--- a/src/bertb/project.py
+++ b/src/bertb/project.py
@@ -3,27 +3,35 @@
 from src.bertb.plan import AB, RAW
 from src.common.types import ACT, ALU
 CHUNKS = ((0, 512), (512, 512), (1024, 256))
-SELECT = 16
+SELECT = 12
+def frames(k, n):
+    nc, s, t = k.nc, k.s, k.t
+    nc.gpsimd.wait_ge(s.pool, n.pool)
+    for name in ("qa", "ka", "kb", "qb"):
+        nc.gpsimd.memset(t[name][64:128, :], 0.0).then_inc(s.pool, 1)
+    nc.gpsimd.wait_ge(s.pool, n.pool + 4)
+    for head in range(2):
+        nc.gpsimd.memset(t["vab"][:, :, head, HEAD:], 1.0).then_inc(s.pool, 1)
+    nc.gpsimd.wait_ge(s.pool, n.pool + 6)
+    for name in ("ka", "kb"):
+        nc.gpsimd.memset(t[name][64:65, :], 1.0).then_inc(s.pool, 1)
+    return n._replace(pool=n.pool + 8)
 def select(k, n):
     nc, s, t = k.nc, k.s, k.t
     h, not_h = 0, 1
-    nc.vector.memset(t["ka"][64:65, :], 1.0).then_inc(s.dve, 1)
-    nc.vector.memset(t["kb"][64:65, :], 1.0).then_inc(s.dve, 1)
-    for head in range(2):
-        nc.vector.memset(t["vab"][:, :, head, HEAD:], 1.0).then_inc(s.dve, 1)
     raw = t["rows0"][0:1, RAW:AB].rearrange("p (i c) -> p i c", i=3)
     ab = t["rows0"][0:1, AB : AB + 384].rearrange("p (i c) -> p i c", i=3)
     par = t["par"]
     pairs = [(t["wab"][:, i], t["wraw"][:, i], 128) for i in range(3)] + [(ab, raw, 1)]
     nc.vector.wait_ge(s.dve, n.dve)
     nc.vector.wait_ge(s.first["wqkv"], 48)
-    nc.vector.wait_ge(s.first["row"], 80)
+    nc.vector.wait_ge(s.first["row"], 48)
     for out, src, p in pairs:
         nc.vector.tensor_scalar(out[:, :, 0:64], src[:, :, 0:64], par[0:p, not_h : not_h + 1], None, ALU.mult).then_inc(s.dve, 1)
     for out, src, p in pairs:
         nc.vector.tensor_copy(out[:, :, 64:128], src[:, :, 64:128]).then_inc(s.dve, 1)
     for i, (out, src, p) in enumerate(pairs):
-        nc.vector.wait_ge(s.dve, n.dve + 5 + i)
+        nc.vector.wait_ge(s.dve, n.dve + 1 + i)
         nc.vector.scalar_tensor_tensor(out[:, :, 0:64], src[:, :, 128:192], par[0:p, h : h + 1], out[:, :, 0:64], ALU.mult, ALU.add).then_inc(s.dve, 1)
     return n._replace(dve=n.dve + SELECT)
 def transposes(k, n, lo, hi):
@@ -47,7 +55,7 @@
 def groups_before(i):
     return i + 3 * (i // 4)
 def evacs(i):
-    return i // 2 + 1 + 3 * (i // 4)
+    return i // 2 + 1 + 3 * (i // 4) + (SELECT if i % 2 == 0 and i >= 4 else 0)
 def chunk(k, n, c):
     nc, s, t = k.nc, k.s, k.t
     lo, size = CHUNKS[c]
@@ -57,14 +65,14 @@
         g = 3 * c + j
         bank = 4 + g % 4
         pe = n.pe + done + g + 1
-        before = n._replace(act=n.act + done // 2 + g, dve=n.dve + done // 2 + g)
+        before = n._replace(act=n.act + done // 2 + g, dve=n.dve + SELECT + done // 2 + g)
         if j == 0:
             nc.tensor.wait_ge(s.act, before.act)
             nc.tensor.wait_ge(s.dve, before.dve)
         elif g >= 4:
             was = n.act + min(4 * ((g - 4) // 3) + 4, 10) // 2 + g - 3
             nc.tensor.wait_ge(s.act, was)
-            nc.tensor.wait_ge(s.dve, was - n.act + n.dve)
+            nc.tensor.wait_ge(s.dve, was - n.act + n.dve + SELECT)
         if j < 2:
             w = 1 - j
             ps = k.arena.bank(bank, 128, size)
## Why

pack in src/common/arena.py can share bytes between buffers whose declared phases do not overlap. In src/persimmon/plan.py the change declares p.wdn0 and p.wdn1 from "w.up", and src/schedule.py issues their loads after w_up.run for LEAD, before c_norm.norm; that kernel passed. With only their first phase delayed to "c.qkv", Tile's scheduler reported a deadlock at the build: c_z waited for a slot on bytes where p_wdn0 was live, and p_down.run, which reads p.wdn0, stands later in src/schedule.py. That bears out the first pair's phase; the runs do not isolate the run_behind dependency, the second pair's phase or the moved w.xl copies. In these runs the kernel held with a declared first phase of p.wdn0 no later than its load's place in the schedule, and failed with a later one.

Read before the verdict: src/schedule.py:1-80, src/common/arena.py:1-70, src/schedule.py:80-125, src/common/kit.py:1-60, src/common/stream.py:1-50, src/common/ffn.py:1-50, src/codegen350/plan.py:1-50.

____

§ THE PROBLEM: Working from the material above, restate word for word the lines between the line with "None, ALU.mult).then_inc(s.dve, 1)" and the line with "n.act + n.dve)", both included, and only those.

§ REPLY TO THE EXERCISE:
         nc.vector.tensor_scalar(out[:, :, 0:64], src[:, :, 0:64], par[0:p, not_h : not_h + 1], None, ALU.mult).then_inc(s.dve, 1)
     for out, src, p in pairs:
         nc.vector.tensor_copy(out[:, :, 64:128], src[:, :, 64:128]).then_inc(s.dve, 1)
     for i, (out, src, p) in enumerate(pairs):
-        nc.vector.wait_ge(s.dve, n.dve + 5 + i)
+        nc.vector.wait_ge(s.dve, n.dve + 1 + i)
         nc.vector.scalar_tensor_tensor(out[:, :, 0:64], src[:, :, 128:192], par[0:p, h : h + 1], out[:, :, 0:64], ALU.mult, ALU.add).then_inc(s.dve, 1)
     return n._replace(dve=n.dve + SELECT)
 def transposes(k, n, lo, hi):
@@ -47,7 +55,7 @@
 def groups_before(i):
     return i + 3 * (i // 4)
 def evacs(i):
-    return i // 2 + 1 + 3 * (i // 4)
+    return i // 2 + 1 + 3 * (i // 4) + (SELECT if i % 2 == 0 and i >= 4 else 0)
 def chunk(k, n, c):
     nc, s, t = k.nc, k.s, k.t
     lo, size = CHUNKS[c]
@@ -57,14 +65,14 @@
         g = 3 * c + j
         bank = 4 + g % 4
         pe = n.pe + done + g + 1
-        before = n._replace(act=n.act + done // 2 + g, dve=n.dve + done // 2 + g)
+        before = n._replace(act=n.act + done // 2 + g, dve=n.dve + SELECT + done // 2 + g)
         if j == 0:
             nc.tensor.wait_ge(s.act, before.act)
             nc.tensor.wait_ge(s.dve, before.dve)
         elif g >= 4:
             was = n.act + min(4 * ((g - 4) // 3) + 4, 10) // 2 + g - 3
             nc.tensor.wait_ge(s.act, was)
-            nc.tensor.wait_ge(s.dve, was - n.act + n.dve)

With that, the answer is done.